Work to be completed:
The lines from the start of the records through the one containing "the scalar engine." are to be restated word for word; please include both ends.

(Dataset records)
-- Opening Marker --

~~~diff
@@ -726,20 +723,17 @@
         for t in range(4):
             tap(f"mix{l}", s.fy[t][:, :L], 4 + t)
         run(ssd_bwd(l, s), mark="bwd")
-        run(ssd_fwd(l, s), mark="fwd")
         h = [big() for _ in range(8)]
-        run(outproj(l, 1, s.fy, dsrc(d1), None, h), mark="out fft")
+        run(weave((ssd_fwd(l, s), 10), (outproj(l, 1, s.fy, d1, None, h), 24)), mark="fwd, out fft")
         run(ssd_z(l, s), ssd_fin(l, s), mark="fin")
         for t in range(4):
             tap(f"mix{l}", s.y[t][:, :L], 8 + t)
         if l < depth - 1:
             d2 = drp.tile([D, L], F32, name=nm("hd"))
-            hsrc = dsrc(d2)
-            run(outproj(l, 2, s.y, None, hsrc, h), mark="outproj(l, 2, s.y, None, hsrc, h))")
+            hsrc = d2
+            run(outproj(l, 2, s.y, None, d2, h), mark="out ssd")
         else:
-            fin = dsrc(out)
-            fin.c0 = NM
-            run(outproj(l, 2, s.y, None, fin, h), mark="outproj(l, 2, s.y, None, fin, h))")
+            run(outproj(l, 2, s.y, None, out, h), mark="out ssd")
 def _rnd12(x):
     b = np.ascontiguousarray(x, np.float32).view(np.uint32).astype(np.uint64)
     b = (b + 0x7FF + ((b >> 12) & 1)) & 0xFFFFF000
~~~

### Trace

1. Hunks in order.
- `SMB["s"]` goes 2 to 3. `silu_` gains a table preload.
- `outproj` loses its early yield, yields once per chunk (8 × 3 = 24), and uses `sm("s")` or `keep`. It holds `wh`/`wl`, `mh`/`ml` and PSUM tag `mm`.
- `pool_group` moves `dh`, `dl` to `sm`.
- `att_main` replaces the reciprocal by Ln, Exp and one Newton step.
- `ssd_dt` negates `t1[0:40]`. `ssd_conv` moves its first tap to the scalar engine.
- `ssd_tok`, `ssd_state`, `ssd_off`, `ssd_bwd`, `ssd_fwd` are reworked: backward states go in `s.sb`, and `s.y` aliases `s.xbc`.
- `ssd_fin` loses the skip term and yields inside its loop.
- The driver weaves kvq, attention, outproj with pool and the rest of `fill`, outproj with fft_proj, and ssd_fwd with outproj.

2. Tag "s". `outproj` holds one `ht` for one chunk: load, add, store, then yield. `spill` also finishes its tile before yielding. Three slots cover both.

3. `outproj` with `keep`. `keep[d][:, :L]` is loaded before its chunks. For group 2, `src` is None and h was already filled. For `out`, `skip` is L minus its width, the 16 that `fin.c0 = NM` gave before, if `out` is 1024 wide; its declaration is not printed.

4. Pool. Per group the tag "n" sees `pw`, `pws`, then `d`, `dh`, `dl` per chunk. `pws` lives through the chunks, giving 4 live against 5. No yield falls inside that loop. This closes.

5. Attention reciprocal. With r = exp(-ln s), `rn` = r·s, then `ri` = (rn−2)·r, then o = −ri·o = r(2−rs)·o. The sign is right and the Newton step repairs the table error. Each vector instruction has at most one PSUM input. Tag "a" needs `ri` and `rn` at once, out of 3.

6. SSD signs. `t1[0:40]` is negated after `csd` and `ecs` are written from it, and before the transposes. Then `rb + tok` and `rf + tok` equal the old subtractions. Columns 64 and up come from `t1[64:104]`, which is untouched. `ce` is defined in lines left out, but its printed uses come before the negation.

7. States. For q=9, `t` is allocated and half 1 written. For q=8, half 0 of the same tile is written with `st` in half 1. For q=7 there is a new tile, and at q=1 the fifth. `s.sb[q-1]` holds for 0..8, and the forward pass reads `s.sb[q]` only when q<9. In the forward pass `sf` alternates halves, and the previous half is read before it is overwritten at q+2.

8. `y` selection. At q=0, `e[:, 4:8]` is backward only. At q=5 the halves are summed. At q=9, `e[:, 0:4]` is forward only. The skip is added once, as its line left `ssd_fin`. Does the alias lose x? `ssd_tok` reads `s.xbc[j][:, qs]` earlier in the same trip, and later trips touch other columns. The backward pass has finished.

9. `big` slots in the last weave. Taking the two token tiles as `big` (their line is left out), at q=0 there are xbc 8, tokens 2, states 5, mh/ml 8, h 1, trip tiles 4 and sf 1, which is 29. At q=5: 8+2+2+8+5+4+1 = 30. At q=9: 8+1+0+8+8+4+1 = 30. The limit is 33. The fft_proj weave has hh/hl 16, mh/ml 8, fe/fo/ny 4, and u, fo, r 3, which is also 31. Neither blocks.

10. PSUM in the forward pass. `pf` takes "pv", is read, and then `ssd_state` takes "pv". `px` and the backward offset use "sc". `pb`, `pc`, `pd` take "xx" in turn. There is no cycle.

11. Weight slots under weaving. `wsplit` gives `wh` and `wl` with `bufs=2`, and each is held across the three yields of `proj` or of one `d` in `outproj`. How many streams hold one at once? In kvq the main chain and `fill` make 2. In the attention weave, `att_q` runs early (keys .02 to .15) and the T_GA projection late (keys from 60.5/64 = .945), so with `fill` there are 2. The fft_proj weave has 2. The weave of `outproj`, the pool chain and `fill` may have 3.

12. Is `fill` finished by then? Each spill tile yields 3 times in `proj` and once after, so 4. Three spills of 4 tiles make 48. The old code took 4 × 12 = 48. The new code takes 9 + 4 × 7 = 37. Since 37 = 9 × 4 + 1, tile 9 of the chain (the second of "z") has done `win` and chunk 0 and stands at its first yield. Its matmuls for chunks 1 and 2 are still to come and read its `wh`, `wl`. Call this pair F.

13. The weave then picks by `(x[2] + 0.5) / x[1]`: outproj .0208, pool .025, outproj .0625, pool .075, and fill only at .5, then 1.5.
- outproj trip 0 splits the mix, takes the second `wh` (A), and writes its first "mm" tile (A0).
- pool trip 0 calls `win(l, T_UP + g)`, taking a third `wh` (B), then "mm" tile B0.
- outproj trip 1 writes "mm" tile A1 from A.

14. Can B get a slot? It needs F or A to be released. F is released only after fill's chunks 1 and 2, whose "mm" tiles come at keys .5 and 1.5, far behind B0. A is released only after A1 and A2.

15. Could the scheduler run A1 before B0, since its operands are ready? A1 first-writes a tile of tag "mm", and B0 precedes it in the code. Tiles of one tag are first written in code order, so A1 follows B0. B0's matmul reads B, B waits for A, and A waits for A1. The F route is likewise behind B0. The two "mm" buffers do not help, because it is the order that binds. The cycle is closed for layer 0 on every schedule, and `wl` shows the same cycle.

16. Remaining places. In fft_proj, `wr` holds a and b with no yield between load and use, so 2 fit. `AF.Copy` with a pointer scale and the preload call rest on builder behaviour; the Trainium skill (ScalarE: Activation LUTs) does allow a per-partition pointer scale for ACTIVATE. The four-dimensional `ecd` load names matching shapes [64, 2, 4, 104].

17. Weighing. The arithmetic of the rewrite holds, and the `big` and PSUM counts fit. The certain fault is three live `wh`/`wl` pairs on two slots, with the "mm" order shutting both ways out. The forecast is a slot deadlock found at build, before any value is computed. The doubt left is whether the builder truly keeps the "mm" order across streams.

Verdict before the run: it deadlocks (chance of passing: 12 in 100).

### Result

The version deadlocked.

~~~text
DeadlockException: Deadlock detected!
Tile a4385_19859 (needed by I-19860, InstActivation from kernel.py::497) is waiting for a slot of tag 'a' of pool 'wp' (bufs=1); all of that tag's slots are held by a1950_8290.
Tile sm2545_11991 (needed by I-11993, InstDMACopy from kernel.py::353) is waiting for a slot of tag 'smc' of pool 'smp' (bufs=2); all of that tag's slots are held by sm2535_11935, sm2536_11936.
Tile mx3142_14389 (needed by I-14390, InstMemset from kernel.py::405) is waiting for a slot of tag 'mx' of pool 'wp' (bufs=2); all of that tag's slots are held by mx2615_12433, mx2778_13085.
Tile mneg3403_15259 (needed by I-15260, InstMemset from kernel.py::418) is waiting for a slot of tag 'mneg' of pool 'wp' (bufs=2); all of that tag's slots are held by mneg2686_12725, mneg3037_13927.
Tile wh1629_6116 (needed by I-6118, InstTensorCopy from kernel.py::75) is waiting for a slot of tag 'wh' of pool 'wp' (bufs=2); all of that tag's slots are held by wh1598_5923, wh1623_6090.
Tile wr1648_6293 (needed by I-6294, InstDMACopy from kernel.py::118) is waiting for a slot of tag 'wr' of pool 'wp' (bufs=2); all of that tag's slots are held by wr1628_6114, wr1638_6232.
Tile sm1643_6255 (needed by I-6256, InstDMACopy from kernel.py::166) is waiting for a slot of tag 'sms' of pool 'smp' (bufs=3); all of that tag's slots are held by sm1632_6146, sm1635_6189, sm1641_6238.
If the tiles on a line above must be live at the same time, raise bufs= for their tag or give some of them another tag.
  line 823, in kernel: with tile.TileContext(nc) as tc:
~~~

-- Closing Marker --

Response:
~~~diff
@@ -726,20 +723,17 @@
         for t in range(4):
             tap(f"mix{l}", s.fy[t][:, :L], 4 + t)
         run(ssd_bwd(l, s), mark="bwd")
-        run(ssd_fwd(l, s), mark="fwd")
         h = [big() for _ in range(8)]
-        run(outproj(l, 1, s.fy, dsrc(d1), None, h), mark="out fft")
+        run(weave((ssd_fwd(l, s), 10), (outproj(l, 1, s.fy, d1, None, h), 24)), mark="fwd, out fft")
         run(ssd_z(l, s), ssd_fin(l, s), mark="fin")
         for t in range(4):
             tap(f"mix{l}", s.y[t][:, :L], 8 + t)
         if l < depth - 1:
             d2 = drp.tile([D, L], F32, name=nm("hd"))
-            hsrc = dsrc(d2)
-            run(outproj(l, 2, s.y, None, hsrc, h), mark="outproj(l, 2, s.y, None, hsrc, h))")
+            hsrc = d2
+            run(outproj(l, 2, s.y, None, d2, h), mark="out ssd")
         else:
-            fin = dsrc(out)
-            fin.c0 = NM
-            run(outproj(l, 2, s.y, None, fin, h), mark="outproj(l, 2, s.y, None, fin, h))")
+            run(outproj(l, 2, s.y, None, out, h), mark="out ssd")
 def _rnd12(x):
     b = np.ascontiguousarray(x, np.float32).view(np.uint32).astype(np.uint64)
     b = (b + 0x7FF + ((b >> 12) & 1)) & 0xFFFFF000
~~~

### Trace

1. Hunks in order.
- `SMB["s"]` goes 2 to 3. `silu_` gains a table preload.
- `outproj` loses its early yield, yields once per chunk (8 × 3 = 24), and uses `sm("s")` or `keep`. It holds `wh`/`wl`, `mh`/`ml` and PSUM tag `mm`.
- `pool_group` moves `dh`, `dl` to `sm`.
- `att_main` replaces the reciprocal by Ln, Exp and one Newton step.
- `ssd_dt` negates `t1[0:40]`. `ssd_conv` moves its first tap to the scalar engine.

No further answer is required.